EXERCISE AIM: Would you find each line in the entries below with the string "turned" and copy it?

** Opening EXCERPTED DATA block **

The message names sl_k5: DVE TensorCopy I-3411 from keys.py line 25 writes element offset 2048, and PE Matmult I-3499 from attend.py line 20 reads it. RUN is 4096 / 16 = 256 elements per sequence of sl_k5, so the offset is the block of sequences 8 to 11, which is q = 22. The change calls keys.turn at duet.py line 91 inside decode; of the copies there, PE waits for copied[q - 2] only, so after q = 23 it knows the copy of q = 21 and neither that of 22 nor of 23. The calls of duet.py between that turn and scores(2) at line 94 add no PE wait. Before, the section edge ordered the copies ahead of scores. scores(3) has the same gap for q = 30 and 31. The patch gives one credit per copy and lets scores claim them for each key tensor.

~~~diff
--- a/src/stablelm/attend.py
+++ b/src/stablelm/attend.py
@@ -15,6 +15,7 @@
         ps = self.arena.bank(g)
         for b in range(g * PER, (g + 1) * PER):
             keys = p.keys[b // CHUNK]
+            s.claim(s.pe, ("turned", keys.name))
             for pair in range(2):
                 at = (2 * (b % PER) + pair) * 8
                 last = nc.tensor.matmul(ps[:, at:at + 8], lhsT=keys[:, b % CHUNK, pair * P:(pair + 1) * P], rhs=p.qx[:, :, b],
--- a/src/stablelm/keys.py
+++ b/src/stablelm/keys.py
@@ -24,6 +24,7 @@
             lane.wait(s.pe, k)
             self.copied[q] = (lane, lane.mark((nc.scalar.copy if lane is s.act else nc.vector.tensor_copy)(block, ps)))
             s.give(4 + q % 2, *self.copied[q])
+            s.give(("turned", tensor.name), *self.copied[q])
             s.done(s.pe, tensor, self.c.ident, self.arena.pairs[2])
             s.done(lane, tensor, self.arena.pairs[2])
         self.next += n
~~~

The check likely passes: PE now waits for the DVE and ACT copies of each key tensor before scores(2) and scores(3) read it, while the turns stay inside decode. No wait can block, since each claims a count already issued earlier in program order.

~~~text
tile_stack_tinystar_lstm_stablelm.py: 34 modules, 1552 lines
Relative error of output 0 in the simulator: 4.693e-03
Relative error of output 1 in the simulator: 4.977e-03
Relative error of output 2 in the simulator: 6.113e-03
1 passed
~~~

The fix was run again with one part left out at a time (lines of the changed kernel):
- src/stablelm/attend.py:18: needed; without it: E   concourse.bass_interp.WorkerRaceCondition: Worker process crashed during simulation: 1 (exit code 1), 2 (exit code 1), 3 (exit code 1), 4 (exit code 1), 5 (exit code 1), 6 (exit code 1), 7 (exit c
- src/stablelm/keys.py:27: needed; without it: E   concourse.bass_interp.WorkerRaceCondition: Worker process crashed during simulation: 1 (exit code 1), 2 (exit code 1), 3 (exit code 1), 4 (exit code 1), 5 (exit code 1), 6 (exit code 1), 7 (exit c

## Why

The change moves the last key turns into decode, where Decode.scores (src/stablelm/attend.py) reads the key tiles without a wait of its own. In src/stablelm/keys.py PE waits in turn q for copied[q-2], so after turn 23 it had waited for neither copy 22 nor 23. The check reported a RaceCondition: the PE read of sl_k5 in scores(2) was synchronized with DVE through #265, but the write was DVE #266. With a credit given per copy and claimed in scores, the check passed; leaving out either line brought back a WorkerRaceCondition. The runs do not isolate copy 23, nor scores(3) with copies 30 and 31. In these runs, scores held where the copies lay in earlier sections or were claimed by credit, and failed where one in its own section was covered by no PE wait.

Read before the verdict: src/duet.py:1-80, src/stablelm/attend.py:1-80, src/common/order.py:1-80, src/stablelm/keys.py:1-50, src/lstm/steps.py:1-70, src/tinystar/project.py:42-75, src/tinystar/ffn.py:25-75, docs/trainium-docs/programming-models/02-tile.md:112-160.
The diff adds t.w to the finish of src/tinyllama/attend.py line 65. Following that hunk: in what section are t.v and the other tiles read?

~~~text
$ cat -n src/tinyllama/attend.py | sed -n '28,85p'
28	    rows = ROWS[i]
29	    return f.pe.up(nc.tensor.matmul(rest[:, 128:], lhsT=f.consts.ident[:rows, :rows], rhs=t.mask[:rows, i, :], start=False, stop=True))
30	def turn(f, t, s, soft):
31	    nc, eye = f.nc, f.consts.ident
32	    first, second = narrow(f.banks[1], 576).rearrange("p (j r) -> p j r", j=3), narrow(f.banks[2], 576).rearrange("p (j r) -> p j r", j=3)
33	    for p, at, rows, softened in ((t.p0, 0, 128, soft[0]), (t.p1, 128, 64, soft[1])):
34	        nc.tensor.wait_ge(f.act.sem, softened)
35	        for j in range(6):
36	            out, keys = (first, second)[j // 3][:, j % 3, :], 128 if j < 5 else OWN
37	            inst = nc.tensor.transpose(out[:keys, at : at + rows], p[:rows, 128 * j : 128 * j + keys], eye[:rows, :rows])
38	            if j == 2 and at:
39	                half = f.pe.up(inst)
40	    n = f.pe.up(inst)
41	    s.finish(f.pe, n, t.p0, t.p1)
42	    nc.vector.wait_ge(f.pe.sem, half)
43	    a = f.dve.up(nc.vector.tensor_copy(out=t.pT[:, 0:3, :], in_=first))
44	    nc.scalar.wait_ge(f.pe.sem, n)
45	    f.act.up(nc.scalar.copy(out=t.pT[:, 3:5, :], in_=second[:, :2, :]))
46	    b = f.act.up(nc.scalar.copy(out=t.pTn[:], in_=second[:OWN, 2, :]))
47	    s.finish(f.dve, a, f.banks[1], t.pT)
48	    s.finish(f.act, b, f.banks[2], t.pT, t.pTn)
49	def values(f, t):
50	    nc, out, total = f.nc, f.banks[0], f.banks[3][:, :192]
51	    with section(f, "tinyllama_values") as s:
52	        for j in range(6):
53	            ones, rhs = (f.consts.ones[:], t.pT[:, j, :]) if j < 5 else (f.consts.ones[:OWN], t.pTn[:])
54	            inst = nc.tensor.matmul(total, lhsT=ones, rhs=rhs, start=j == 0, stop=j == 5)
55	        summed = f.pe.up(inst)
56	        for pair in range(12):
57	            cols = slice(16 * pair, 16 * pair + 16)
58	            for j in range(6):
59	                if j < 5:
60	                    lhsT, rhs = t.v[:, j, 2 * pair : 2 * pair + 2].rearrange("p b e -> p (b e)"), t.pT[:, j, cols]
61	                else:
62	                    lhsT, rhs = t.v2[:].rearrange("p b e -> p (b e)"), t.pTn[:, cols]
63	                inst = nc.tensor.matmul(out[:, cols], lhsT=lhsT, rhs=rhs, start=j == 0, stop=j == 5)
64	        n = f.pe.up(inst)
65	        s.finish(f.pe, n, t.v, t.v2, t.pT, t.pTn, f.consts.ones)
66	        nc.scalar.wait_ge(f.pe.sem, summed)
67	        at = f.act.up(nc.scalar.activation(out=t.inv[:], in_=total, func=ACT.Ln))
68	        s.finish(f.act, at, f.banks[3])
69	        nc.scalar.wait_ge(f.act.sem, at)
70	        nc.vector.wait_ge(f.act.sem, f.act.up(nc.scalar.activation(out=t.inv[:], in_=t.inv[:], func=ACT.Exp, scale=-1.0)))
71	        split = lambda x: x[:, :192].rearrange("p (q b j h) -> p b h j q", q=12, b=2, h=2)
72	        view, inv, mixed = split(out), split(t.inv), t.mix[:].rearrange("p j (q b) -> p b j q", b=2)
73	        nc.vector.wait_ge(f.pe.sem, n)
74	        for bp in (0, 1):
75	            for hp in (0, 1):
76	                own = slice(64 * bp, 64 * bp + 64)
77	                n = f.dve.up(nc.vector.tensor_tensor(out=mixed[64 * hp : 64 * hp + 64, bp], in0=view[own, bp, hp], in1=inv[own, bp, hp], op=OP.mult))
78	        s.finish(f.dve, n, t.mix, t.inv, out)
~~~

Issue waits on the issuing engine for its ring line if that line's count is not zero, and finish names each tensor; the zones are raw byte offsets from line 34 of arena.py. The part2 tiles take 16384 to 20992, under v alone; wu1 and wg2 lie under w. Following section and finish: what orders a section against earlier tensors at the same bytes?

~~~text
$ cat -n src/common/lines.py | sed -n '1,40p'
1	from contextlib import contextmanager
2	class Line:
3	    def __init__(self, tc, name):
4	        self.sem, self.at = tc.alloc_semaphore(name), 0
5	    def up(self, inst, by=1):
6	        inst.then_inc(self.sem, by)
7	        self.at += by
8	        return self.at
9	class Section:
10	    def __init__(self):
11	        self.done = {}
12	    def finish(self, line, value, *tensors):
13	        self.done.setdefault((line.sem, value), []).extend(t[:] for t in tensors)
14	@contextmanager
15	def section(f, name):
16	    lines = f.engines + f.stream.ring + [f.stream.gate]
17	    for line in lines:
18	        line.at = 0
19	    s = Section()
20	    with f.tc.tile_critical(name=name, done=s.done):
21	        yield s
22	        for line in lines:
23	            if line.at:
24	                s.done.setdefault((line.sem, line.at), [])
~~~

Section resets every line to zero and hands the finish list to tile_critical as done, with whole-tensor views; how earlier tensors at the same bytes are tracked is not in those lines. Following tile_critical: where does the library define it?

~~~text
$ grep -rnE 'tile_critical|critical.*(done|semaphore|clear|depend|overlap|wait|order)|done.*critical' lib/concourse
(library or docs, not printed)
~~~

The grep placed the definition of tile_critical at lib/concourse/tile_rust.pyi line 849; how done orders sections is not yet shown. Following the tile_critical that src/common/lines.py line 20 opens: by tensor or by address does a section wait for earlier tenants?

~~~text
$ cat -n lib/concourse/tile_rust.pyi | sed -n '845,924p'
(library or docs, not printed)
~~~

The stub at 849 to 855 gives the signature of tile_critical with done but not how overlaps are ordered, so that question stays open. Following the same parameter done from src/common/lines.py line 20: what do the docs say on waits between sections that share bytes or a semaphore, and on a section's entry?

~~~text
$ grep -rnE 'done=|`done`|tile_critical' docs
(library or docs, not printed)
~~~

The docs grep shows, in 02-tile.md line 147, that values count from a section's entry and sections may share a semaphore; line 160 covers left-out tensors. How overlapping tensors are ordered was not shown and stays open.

** Closing EXCERPTED DATA block **

SOLUTION TO THIS PROBLEM:
+            s.claim(s.pe, ("turned", keys.name))
+            s.give(("turned", tensor.name), *self.copied[q])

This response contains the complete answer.